Data excerpts
[Start of section]

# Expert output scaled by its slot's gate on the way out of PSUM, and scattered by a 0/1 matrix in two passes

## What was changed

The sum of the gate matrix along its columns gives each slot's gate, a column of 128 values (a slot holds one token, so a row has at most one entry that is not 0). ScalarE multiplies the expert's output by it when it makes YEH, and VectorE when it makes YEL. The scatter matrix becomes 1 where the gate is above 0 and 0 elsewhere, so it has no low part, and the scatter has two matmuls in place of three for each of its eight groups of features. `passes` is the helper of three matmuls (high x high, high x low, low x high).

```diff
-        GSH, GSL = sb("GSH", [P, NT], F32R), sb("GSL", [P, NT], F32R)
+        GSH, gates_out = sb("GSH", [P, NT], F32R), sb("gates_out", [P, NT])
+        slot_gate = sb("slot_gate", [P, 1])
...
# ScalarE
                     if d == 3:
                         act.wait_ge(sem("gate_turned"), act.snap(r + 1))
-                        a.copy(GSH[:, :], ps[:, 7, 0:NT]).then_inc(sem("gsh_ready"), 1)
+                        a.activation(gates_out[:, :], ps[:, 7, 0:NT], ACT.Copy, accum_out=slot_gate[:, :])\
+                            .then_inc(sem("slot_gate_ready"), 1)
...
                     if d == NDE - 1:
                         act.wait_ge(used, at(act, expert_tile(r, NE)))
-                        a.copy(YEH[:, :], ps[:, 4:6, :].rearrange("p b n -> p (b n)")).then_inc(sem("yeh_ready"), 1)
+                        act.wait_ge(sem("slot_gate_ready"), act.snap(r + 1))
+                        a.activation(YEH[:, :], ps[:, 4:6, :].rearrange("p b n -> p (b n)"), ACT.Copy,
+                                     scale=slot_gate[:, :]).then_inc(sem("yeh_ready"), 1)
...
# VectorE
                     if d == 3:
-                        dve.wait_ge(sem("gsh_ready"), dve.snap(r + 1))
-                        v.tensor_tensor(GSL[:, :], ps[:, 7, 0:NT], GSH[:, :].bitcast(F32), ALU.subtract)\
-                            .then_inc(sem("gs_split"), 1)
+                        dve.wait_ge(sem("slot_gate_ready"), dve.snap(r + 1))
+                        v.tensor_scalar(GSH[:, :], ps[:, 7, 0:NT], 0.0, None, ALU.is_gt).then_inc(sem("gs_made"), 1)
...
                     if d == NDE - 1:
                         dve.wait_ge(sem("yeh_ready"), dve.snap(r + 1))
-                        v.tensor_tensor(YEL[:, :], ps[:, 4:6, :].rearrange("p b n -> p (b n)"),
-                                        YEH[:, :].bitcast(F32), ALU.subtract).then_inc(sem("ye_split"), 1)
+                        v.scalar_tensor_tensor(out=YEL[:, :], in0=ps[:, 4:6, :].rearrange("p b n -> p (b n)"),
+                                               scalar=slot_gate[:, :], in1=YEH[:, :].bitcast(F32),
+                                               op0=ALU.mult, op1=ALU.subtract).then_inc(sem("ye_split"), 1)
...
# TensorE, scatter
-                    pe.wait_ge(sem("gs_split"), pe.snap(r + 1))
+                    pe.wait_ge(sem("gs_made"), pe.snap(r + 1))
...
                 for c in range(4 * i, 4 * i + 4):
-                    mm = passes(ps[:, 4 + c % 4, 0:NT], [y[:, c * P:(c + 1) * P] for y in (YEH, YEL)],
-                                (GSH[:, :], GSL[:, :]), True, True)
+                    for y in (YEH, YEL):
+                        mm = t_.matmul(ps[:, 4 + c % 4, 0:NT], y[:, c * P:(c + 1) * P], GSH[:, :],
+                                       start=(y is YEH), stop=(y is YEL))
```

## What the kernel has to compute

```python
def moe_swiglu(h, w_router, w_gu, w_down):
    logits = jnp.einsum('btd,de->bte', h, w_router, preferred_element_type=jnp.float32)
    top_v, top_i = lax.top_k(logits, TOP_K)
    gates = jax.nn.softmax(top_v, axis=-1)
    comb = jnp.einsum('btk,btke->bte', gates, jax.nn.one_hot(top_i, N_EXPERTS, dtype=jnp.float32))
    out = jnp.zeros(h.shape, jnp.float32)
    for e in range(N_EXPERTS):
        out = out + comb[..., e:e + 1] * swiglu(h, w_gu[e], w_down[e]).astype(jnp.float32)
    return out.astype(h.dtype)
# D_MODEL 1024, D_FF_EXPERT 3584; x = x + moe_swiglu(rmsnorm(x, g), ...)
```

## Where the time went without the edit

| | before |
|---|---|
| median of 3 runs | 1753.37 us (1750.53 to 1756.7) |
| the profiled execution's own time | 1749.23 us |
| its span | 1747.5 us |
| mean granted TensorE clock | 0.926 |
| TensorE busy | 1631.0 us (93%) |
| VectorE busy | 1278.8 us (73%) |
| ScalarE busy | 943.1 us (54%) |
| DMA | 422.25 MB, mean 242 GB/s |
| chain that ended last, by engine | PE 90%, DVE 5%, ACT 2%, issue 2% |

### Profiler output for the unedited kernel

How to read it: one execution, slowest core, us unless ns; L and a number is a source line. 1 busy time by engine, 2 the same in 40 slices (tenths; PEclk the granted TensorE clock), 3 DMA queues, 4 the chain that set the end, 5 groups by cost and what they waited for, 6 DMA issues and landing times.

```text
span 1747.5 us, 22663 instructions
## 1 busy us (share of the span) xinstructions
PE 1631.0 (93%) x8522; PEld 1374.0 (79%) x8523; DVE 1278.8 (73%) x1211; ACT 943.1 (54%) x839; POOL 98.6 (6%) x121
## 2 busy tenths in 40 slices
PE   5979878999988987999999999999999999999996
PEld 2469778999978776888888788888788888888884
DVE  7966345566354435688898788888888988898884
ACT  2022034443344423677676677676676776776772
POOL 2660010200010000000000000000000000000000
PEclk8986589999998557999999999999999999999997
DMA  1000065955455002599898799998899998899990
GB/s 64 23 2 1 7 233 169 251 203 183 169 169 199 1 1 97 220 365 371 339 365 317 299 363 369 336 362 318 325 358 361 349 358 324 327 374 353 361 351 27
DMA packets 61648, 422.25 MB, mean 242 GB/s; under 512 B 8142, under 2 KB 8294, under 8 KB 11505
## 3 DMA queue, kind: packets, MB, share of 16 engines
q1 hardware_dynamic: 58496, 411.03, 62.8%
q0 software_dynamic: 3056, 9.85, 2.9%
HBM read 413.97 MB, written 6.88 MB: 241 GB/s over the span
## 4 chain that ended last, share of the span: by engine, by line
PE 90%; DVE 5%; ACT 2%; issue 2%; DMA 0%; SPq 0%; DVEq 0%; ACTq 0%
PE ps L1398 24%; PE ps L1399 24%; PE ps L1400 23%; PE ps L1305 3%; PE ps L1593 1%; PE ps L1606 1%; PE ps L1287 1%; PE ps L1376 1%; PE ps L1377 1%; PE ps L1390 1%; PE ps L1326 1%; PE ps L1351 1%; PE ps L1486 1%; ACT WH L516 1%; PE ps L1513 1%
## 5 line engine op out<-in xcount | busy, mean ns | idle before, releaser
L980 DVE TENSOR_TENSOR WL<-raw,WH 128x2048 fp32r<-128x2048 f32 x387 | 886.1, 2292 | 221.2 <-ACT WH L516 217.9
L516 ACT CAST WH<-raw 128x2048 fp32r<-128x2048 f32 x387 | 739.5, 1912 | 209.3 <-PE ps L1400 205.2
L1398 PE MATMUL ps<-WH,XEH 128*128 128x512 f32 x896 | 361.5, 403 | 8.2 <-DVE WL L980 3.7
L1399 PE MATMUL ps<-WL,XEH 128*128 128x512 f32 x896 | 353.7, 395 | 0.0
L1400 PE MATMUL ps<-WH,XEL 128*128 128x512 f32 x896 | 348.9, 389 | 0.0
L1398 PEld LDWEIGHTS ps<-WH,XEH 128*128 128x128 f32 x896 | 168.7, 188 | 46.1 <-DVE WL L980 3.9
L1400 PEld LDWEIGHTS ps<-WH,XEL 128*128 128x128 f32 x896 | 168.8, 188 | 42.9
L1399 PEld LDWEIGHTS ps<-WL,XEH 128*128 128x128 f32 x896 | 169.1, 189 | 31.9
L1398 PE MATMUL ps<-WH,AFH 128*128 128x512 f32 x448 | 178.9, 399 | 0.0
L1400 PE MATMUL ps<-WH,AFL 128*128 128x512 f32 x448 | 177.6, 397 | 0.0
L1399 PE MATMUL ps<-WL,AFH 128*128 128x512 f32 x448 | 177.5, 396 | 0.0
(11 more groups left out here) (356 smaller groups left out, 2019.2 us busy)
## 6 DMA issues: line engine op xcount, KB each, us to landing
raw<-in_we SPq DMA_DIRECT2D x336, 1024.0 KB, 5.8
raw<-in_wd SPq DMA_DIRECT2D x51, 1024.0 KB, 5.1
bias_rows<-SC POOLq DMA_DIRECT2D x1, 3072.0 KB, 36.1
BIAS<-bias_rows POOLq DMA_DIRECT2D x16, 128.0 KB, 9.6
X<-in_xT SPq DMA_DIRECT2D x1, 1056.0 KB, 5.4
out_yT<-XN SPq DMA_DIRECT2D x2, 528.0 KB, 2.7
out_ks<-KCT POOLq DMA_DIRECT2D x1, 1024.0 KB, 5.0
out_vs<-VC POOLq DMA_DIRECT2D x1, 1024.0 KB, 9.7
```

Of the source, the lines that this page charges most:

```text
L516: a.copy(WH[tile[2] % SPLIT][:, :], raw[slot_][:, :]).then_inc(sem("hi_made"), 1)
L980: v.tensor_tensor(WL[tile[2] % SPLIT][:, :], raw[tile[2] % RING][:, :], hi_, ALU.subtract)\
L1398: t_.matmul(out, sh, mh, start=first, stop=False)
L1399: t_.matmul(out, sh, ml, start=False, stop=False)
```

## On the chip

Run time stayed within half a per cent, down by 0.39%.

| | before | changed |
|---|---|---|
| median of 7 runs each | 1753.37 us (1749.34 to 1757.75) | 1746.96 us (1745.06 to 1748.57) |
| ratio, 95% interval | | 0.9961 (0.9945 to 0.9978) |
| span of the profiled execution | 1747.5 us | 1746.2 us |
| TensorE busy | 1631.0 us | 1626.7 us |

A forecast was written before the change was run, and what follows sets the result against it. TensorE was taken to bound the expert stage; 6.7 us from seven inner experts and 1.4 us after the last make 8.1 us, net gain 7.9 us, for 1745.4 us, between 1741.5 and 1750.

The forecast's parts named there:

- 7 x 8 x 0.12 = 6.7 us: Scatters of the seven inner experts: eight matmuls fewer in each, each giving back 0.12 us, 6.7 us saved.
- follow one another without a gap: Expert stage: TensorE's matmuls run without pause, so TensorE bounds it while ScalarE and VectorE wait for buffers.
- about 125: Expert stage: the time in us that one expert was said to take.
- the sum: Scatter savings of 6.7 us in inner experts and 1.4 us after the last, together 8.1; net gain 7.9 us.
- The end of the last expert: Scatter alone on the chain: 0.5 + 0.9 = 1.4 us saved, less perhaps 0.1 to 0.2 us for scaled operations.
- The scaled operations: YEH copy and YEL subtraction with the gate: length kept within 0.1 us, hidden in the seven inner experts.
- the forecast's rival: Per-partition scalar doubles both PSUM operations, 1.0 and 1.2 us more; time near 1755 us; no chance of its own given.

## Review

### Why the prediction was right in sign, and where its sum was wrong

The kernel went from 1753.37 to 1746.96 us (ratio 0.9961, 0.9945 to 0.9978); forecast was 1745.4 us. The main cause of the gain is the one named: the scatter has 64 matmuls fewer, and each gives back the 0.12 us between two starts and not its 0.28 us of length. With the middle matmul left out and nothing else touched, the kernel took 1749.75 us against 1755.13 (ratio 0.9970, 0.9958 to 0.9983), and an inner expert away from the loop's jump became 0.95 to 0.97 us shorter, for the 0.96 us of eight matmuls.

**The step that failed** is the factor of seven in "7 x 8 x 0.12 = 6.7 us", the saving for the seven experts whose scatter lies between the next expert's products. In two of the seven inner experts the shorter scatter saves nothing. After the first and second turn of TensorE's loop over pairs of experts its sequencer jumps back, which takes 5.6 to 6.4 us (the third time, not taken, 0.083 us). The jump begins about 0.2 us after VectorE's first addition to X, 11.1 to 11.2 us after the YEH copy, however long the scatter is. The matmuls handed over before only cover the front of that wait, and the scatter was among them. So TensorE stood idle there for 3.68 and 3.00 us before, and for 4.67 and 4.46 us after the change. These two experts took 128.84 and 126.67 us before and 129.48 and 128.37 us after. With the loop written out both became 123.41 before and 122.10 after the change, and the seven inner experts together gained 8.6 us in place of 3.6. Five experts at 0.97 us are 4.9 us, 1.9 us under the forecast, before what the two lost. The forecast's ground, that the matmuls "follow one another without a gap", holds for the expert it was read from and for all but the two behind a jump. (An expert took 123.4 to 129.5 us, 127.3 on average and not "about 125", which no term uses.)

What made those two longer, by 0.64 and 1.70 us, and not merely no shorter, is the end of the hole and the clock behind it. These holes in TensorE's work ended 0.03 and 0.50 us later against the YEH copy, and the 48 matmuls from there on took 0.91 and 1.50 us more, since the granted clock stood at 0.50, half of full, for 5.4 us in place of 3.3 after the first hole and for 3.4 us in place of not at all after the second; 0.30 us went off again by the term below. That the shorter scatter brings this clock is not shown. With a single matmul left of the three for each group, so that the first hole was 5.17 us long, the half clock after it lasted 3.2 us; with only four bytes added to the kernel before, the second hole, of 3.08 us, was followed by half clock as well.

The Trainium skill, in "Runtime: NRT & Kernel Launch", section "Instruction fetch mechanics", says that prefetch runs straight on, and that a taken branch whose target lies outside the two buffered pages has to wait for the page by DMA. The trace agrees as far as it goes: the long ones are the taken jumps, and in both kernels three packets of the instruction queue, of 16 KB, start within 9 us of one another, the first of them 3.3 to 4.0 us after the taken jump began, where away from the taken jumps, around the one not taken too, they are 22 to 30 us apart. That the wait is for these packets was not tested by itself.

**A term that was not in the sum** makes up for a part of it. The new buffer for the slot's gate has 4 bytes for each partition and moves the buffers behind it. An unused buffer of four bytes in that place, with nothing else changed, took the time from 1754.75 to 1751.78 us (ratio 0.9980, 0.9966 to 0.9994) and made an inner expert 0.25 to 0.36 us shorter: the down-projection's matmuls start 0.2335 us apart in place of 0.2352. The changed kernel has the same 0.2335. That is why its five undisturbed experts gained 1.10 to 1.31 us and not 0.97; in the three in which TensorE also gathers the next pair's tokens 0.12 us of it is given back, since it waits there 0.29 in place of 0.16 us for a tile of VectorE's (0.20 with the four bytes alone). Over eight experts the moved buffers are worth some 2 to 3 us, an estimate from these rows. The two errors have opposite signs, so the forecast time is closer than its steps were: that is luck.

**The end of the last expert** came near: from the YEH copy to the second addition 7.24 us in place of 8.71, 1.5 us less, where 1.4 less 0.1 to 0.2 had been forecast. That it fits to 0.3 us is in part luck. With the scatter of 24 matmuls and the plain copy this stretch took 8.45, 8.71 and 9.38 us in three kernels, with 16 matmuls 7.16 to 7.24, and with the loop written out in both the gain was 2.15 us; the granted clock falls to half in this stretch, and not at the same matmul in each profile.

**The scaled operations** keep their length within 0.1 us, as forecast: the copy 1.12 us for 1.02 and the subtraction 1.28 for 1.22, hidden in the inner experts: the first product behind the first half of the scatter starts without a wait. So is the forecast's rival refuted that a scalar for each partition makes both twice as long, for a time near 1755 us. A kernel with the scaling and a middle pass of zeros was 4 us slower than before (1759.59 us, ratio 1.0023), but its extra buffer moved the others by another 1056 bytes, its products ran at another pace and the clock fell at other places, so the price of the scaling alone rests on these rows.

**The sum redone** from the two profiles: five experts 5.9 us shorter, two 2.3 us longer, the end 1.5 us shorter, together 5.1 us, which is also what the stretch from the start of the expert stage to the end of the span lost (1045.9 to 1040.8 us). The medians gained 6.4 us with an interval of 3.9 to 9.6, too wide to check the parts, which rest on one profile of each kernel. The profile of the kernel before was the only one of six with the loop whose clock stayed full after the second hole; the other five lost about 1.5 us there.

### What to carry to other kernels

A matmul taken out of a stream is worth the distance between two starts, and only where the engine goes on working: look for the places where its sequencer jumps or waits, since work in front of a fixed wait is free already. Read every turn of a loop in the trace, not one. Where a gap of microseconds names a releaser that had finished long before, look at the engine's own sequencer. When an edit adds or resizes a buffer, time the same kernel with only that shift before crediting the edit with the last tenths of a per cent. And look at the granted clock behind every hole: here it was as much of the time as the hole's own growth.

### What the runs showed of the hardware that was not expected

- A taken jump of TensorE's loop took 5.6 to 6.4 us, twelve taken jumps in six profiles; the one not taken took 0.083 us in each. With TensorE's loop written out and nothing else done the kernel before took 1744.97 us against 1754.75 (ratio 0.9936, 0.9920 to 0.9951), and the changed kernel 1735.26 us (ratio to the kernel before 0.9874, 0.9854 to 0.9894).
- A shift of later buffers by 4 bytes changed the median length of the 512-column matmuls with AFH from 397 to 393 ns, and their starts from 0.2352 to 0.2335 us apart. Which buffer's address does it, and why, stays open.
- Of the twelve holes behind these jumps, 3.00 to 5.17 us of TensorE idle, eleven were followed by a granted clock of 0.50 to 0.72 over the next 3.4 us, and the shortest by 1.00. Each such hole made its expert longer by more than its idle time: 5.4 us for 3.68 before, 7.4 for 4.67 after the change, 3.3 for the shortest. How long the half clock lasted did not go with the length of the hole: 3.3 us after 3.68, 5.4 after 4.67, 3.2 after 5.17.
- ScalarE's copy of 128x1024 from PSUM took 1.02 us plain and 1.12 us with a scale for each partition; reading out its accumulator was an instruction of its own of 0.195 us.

[End of section]

--- Task instructions ---
Show a copy of each line from the records above in which the string "astype" occurs.

--- Response area ---
        out = out + comb[..., e:e + 1] * swiglu(h, w_gu[e], w_down[e]).astype(jnp.float32)
    return out.astype(h.dtype)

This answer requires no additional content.